Data excerpts
# # #

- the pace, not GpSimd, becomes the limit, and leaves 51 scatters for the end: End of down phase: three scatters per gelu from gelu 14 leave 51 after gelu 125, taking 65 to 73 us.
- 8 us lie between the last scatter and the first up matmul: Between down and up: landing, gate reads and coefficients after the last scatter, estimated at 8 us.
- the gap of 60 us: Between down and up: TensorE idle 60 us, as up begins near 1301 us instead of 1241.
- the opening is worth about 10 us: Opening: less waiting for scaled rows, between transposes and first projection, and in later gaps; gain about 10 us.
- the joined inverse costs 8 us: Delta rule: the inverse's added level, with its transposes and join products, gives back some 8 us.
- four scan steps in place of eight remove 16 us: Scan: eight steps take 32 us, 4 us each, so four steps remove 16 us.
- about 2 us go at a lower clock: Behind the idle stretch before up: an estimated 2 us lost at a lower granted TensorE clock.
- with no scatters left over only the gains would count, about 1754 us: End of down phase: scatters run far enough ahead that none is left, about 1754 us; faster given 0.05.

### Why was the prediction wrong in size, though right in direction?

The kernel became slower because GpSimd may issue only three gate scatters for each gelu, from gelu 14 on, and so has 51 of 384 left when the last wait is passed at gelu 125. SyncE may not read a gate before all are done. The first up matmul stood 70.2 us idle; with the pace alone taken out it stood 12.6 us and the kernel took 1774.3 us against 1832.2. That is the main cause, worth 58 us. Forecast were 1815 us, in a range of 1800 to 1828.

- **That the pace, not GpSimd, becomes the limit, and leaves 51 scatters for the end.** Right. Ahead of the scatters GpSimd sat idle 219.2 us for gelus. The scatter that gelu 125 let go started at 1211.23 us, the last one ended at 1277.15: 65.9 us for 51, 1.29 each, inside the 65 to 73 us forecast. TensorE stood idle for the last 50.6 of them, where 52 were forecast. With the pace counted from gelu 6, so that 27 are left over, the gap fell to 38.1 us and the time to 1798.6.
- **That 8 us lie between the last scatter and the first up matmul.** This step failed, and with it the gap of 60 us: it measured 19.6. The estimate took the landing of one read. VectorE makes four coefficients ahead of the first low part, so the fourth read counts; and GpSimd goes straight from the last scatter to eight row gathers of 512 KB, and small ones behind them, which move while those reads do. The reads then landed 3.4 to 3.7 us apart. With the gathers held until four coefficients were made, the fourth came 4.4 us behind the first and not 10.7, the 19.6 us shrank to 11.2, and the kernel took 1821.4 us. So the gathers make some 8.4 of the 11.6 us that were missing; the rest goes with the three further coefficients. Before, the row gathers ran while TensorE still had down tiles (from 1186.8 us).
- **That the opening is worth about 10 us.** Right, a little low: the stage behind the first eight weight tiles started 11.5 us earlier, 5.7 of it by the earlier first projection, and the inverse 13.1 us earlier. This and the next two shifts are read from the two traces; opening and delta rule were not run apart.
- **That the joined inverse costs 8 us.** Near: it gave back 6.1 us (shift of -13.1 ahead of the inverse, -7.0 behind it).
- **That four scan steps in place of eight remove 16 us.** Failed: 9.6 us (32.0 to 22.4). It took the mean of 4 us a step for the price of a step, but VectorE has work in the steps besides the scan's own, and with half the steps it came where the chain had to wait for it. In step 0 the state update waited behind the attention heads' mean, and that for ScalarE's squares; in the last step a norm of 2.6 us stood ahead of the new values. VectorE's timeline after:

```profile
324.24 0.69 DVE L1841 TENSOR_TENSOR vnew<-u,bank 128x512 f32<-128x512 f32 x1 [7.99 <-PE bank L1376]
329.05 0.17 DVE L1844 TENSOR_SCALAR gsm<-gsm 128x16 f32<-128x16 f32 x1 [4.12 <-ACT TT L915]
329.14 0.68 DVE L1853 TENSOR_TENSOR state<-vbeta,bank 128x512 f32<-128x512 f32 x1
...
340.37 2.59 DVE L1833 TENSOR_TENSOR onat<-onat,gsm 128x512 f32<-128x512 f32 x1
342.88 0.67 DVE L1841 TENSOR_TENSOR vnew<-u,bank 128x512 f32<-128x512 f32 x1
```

# # #

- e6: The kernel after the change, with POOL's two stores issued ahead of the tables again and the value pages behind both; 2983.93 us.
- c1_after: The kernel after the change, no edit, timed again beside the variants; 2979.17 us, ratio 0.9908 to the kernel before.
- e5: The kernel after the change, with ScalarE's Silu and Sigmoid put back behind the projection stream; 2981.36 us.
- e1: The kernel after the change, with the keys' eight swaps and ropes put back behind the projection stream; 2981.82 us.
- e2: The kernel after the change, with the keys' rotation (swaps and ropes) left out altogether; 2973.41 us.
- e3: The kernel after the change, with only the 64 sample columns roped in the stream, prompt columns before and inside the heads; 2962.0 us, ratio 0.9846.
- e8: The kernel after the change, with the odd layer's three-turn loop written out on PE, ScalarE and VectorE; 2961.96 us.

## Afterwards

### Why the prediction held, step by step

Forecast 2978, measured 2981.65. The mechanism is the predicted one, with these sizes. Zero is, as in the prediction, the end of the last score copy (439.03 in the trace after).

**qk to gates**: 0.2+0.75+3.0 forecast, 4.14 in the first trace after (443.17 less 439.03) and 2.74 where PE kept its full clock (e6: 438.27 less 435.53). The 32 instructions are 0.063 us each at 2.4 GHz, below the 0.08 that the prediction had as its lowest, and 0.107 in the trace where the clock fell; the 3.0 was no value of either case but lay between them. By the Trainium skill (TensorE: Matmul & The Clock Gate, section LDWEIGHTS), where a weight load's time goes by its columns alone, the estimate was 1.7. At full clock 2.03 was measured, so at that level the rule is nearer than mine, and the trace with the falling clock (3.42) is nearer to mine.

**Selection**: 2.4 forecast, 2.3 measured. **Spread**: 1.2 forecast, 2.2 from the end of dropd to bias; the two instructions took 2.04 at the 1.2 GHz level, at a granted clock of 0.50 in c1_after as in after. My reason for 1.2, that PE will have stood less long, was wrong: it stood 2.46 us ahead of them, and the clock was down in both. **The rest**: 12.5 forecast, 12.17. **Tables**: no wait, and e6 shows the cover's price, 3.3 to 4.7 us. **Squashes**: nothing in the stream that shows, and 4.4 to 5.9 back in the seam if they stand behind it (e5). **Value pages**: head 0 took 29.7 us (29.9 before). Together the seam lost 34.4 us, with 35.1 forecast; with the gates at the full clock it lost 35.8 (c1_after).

# # #

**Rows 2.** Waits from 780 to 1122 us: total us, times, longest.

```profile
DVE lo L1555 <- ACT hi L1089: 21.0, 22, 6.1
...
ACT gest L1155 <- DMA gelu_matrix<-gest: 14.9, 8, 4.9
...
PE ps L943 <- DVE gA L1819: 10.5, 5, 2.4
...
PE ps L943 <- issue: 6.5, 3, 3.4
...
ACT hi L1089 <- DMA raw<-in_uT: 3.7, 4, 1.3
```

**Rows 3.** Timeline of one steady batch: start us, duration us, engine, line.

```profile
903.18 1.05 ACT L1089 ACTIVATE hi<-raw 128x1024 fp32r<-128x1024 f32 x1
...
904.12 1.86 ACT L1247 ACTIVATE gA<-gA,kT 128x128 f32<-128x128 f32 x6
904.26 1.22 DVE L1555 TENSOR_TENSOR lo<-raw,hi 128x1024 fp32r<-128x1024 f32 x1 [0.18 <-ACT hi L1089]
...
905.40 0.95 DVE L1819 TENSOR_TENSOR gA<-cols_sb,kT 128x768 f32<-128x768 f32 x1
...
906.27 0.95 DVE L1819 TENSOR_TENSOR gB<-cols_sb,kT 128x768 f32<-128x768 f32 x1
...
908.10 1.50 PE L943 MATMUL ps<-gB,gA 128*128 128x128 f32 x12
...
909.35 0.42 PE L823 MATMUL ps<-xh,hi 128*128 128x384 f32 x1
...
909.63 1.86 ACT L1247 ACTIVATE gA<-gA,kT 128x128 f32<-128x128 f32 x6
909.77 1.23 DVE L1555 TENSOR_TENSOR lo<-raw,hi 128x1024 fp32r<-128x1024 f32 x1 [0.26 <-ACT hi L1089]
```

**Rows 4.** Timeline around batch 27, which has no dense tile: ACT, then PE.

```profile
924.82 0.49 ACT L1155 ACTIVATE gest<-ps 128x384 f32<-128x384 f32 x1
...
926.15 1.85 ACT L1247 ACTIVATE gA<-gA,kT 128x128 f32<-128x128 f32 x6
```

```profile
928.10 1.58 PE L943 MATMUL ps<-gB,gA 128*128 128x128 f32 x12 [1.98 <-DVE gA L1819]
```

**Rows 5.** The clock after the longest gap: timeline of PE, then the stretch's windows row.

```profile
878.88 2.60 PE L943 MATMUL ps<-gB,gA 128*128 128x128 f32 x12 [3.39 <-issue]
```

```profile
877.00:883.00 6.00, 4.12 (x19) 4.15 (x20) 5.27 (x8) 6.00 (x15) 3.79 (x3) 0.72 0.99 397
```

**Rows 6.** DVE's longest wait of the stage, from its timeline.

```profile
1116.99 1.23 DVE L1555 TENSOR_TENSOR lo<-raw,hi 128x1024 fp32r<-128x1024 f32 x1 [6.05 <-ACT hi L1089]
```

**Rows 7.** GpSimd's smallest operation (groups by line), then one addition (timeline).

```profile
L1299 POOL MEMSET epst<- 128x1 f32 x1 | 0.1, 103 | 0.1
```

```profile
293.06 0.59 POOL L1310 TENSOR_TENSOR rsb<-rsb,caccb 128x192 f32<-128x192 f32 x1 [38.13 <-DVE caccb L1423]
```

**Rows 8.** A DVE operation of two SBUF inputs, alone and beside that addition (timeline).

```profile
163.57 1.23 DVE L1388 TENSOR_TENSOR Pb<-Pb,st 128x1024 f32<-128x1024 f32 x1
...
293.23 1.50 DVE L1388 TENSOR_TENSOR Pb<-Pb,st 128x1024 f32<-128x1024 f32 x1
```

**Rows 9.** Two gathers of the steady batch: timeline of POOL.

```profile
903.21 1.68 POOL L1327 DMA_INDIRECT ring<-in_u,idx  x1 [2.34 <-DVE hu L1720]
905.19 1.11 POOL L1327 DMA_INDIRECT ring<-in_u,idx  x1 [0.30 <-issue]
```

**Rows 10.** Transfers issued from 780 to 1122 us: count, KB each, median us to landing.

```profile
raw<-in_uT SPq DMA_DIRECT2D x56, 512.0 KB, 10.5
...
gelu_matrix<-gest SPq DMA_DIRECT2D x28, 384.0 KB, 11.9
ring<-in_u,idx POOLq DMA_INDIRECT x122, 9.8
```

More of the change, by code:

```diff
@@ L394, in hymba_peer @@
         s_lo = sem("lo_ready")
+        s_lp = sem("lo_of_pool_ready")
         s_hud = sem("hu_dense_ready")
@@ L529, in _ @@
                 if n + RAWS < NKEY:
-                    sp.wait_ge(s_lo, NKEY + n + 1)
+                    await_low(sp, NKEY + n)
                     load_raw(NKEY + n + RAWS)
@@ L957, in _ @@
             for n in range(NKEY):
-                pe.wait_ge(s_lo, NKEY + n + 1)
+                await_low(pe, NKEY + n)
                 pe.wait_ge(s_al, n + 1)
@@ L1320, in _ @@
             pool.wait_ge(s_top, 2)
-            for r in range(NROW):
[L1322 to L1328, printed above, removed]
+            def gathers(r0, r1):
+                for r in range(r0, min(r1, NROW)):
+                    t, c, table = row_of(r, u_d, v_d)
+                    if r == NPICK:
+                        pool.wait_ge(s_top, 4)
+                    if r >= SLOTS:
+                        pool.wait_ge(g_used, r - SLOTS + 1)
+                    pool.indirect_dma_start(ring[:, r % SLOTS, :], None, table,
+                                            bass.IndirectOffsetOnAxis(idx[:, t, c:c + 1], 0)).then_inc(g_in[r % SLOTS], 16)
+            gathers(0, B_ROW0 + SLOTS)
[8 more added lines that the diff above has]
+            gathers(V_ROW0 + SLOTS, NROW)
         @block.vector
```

# # #

#### EXERCISE OBJECTIVE:
All lines above from the one containing "- the pace, not" to the one containing "- the gap of" must be repeated exactly, both lines included, and no others.

#### RESPONSE TO THIS TASK:
- the pace, not GpSimd, becomes the limit, and leaves 51 scatters for the end: End of down phase: three scatters per gelu from gelu 14 leave 51 after gelu 125, taking 65 to 73 us.
- 8 us lie between the last scatter and the first up matmul: Between down and up: landing, gate reads and coefficients after the last scatter, estimated at 8 us.
- the gap of 60 us: Between down and up: TensorE idle 60 us, as up begins near 1301 us instead of 1241.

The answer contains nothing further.